Dataset items
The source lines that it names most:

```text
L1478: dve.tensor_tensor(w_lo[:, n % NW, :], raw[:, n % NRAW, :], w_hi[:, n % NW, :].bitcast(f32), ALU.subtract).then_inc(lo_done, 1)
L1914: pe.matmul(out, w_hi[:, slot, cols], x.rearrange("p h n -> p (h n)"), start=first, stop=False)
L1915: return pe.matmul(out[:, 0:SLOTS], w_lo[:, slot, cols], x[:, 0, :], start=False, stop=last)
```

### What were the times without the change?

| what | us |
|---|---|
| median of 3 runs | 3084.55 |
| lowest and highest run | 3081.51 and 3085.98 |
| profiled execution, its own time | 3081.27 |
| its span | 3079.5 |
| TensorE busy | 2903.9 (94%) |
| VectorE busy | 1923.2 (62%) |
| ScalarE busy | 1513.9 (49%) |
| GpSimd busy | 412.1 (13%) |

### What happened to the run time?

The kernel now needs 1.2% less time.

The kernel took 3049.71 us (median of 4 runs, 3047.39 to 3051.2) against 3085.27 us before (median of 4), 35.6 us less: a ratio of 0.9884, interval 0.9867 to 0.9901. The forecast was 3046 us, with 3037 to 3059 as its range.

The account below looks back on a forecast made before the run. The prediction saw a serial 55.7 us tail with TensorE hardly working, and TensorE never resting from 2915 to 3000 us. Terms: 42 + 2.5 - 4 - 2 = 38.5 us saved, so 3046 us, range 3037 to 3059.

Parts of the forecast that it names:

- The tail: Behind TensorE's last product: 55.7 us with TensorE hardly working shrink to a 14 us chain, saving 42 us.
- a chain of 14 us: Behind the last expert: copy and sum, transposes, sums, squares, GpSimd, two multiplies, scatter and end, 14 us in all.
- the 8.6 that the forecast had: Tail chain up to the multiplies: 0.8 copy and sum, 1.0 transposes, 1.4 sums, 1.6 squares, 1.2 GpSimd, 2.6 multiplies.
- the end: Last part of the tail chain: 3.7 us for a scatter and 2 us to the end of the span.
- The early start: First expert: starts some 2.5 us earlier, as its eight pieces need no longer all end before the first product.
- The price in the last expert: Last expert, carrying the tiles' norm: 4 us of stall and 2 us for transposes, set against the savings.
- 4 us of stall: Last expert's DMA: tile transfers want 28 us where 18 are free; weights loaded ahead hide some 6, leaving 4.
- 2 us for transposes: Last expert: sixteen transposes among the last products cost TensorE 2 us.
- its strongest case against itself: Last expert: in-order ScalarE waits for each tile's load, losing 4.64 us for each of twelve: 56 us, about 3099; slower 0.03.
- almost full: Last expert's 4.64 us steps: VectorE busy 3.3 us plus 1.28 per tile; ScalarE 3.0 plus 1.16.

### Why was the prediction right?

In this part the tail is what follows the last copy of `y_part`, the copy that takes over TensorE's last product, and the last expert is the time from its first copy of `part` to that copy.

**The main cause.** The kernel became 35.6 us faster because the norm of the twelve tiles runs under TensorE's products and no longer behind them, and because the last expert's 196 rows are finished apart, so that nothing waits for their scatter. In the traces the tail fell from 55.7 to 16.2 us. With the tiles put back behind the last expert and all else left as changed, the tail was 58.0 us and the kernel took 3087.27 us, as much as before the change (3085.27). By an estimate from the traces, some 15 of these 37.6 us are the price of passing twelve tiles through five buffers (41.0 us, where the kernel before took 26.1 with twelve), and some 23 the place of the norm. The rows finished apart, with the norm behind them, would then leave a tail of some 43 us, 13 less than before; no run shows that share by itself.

• Work request: Copy the data exactly. Leave nothing out.

• Response for this exercise:
The source lines that it names most:

```text
L1478: dve.tensor_tensor(w_lo[:, n % NW, :], raw[:, n % NRAW, :], w_hi[:, n % NW, :].bitcast(f32), ALU.subtract).then_inc(lo_done, 1)
L1914: pe.matmul(out, w_hi[:, slot, cols], x.rearrange("p h n -> p (h n)"), start=first, stop=False)
L1915: return pe.matmul(out[:, 0:SLOTS], w_lo[:, slot, cols], x[:, 0, :], start=False, stop=last)
```

### What were the times without the change?

| what | us |
|---|---|
| median of 3 runs | 3084.55 |
| lowest and highest run | 3081.51 and 3085.98 |
| profiled execution, its own time | 3081.27 |
| its span | 3079.5 |
| TensorE busy | 2903.9 (94%) |
| VectorE busy | 1923.2 (62%) |
| ScalarE busy | 1513.9 (49%) |
| GpSimd busy | 412.1 (13%) |

### What happened to the run time?

The kernel now needs 1.2% less time.

The kernel took 3049.71 us (median of 4 runs, 3047.39 to 3051.2) against 3085.27 us before (median of 4), 35.6 us less: a ratio of 0.9884, interval 0.9867 to 0.9901. The forecast was 3046 us, with 3037 to 3059 as its range.

The account below looks back on a forecast made before the run. The prediction saw a serial 55.7 us tail with TensorE hardly working, and TensorE never resting from 2915 to 3000 us. Terms: 42 + 2.5 - 4 - 2 = 38.5 us saved, so 3046 us, range 3037 to 3059.

Parts of the forecast that it names:

- The tail: Behind TensorE's last product: 55.7 us with TensorE hardly working shrink to a 14 us chain, saving 42 us.
- a chain of 14 us: Behind the last expert: copy and sum, transposes, sums, squares, GpSimd, two multiplies, scatter and end, 14 us in all.
- the 8.6 that the forecast had: Tail chain up to the multiplies: 0.8 copy and sum, 1.0 transposes, 1.4 sums, 1.6 squares, 1.2 GpSimd, 2.6 multiplies.
- the end: Last part of the tail chain: 3.7 us for a scatter and 2 us to the end of the span.
- The early start: First expert: starts some 2.5 us earlier, as its eight pieces need no longer all end before the first product.
- The price in the last expert: Last expert, carrying the tiles' norm: 4 us of stall and 2 us for transposes, set against the savings.
- 4 us of stall: Last expert's DMA: tile transfers want 28 us where 18 are free; weights loaded ahead hide some 6, leaving 4.
- 2 us for transposes: Last expert: sixteen transposes among the last products cost TensorE 2 us.
- its strongest case against itself: Last expert: in-order ScalarE waits for each tile's load, losing 4.64 us for each of twelve: 56 us, about 3099; slower 0.03.
- almost full: Last expert's 4.64 us steps: VectorE busy 3.3 us plus 1.28 per tile; ScalarE 3.0 plus 1.16.

### Why was the prediction right?

In this part the tail is what follows the last copy of `y_part`, the copy that takes over TensorE's last product, and the last expert is the time from its first copy of `part` to that copy.

**The main cause.** The kernel became 35.6 us faster because the norm of the twelve tiles runs under TensorE's products and no longer behind them, and because the last expert's 196 rows are finished apart, so that nothing waits for their scatter. In the traces the tail fell from 55.7 to 16.2 us. With the tiles put back behind the last expert and all else left as changed, the tail was 58.0 us and the kernel took 3087.27 us, as much as before the change (3085.27). By an estimate from the traces, some 15 of these 37.6 us are the price of passing twelve tiles through five buffers (41.0 us, where the kernel before took 26.1 with twelve), and some 23 the place of the norm. The rows finished apart, with the norm behind them, would then leave a tail of some 43 us, 13 less than before; no run shows that share by itself.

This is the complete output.